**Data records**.
= = = = = = =

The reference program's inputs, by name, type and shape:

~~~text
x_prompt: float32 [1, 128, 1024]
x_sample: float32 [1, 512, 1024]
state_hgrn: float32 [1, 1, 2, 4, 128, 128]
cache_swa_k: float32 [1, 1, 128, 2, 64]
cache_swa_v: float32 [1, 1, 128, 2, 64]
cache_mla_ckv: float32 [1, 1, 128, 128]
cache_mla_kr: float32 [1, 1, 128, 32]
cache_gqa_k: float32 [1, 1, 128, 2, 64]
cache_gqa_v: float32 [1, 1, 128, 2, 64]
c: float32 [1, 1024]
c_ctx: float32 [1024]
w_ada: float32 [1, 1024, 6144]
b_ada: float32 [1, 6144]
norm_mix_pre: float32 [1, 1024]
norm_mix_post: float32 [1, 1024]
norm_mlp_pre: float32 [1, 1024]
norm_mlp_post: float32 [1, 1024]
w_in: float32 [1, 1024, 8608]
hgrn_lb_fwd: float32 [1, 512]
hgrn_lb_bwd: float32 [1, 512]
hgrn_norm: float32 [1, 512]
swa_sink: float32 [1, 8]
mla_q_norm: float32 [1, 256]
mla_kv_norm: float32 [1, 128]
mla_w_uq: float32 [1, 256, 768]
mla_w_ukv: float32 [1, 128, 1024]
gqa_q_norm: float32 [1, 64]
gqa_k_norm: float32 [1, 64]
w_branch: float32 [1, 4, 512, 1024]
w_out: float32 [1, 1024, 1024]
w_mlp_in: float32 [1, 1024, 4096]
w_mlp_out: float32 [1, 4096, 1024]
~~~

= = = = = = =

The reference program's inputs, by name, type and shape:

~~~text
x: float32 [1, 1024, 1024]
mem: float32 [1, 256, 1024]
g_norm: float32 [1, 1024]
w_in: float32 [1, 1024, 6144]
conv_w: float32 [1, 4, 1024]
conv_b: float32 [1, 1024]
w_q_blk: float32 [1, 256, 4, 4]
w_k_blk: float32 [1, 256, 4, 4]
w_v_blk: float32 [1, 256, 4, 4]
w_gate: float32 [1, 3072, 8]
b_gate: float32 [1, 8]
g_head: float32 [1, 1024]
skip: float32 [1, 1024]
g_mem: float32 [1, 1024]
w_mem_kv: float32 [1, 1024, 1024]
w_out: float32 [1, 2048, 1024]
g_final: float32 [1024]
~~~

= = = = = = =

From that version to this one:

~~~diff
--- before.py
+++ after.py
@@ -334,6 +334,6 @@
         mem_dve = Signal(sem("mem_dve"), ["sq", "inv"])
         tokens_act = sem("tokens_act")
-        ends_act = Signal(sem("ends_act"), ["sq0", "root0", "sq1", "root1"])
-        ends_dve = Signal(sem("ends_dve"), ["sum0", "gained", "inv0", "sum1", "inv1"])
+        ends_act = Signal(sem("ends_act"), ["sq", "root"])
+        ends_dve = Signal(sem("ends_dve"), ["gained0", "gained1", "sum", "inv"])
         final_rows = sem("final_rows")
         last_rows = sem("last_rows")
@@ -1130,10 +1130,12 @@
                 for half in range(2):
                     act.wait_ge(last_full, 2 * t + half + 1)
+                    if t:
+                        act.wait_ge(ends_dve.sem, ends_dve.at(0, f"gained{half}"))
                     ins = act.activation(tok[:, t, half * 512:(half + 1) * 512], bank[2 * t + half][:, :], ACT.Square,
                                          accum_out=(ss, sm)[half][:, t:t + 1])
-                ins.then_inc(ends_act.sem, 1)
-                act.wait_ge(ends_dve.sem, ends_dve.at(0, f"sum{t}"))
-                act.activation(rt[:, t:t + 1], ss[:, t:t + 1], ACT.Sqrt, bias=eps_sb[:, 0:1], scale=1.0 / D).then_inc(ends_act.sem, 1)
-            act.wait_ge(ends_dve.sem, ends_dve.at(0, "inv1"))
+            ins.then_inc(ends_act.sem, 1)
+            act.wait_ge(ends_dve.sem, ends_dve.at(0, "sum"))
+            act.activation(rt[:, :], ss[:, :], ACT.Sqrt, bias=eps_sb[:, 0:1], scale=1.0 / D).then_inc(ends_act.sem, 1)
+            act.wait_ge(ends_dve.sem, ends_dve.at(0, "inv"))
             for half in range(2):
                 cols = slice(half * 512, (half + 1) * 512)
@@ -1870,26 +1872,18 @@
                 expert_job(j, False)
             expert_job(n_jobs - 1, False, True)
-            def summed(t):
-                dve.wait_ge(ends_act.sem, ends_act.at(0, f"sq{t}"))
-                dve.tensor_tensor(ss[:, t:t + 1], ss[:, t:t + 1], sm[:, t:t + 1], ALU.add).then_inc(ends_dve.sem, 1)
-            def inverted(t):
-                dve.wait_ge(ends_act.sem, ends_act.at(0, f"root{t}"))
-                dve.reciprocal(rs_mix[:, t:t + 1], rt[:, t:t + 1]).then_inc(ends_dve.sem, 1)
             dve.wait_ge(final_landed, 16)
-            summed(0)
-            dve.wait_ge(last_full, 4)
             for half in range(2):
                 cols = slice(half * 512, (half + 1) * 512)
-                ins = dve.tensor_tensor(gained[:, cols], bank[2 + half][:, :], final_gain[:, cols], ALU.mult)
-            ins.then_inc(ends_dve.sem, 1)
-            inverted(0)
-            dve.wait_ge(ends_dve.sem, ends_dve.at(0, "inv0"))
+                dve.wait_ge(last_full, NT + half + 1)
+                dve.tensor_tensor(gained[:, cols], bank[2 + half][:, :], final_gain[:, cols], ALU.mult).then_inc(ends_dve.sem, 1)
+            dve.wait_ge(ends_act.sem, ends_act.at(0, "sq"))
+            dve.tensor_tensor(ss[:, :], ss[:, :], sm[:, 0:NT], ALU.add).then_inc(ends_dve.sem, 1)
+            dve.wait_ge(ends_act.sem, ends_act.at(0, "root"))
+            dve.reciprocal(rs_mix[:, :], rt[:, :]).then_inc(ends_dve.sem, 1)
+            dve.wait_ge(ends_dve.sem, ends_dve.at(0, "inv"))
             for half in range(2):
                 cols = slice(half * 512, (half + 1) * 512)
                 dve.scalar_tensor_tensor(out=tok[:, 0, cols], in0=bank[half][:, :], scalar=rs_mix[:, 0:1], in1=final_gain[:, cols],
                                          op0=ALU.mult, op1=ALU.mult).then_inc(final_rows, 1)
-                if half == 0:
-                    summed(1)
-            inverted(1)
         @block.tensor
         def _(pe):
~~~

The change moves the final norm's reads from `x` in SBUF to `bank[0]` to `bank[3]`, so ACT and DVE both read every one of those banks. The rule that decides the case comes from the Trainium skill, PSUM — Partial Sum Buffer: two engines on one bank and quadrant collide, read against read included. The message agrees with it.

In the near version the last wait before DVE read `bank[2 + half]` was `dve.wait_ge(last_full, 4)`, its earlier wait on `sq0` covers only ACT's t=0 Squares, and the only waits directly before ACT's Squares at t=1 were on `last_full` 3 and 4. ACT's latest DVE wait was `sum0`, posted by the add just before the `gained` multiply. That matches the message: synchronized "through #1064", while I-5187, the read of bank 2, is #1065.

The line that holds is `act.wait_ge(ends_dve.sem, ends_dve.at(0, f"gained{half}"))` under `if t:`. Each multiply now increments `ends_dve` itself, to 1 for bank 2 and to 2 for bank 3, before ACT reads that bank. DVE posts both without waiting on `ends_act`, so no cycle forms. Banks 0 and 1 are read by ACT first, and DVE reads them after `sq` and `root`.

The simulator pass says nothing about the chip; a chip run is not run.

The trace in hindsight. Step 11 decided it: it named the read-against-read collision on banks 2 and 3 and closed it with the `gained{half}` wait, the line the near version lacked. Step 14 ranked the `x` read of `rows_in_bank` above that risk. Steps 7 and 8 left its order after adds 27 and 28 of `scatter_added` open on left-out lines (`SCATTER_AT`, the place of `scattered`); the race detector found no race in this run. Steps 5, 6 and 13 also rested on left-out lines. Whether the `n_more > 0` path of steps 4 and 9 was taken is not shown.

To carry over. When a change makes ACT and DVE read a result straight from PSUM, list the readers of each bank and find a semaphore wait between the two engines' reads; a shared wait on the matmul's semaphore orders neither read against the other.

= = = = = = =

**Brief**. Restate word for word the lines of the data above, starting at the line containing "hgrn_lb_fwd: float32 [1, 512]" and ending at the line containing "w_branch: float32 [1, 4, 512, 1024]", both included, and nothing more.

**Task answer**.
hgrn_lb_fwd: float32 [1, 512]
hgrn_lb_bwd: float32 [1, 512]
hgrn_norm: float32 [1, 512]
swa_sink: float32 [1, 8]
mla_q_norm: float32 [1, 256]
mla_kv_norm: float32 [1, 128]
mla_w_uq: float32 [1, 256, 768]
mla_w_ukv: float32 [1, 128, 1024]
gqa_q_norm: float32 [1, 64]
gqa_k_norm: float32 [1, 64]
w_branch: float32 [1, 4, 512, 1024]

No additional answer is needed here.